▶ EXERCISE INSTRUCTIONS
Every line from the one with "out[name] = (out[name]" through the end of the records below should be restated word for word, and nothing outside that span.

▶ ENTRIES PROVIDED
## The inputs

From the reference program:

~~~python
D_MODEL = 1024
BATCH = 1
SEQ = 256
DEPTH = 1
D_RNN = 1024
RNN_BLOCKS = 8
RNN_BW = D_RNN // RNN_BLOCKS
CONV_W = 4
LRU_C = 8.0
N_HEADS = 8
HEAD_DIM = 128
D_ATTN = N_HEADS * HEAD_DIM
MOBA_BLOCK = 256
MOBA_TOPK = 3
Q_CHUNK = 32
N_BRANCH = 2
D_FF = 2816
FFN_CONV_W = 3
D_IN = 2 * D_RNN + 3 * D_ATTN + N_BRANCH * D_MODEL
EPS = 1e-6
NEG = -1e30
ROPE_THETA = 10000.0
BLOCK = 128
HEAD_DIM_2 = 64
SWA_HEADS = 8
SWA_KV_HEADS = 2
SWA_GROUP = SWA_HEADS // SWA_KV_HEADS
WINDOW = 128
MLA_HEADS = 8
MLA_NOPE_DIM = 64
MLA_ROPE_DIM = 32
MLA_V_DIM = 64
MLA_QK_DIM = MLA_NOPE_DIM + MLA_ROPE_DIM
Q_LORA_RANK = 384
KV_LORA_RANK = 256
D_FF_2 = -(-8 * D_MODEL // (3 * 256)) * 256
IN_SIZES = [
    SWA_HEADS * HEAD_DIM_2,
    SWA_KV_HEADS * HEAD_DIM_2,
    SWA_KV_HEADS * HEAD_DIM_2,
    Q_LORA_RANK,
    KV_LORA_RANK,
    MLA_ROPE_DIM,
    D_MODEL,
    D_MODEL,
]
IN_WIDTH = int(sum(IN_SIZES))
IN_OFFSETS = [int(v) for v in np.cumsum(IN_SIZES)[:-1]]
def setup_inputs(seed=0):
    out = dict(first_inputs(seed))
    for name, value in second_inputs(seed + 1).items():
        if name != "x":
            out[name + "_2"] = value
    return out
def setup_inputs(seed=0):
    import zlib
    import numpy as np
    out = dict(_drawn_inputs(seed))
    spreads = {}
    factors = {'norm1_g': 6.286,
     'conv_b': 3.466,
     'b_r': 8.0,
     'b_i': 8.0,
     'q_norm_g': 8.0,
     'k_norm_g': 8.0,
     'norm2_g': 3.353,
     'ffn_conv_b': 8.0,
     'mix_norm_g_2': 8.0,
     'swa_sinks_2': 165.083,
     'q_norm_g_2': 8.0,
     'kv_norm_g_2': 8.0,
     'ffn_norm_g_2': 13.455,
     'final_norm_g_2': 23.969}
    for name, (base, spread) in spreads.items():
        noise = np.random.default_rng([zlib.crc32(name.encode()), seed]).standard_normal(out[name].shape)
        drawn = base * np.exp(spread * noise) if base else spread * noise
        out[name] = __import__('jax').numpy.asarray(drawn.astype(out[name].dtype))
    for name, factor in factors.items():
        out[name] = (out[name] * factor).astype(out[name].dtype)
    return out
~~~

▶ ANSWER SPACE
        out[name] = (out[name] * factor).astype(out[name].dtype)
    return out
~~~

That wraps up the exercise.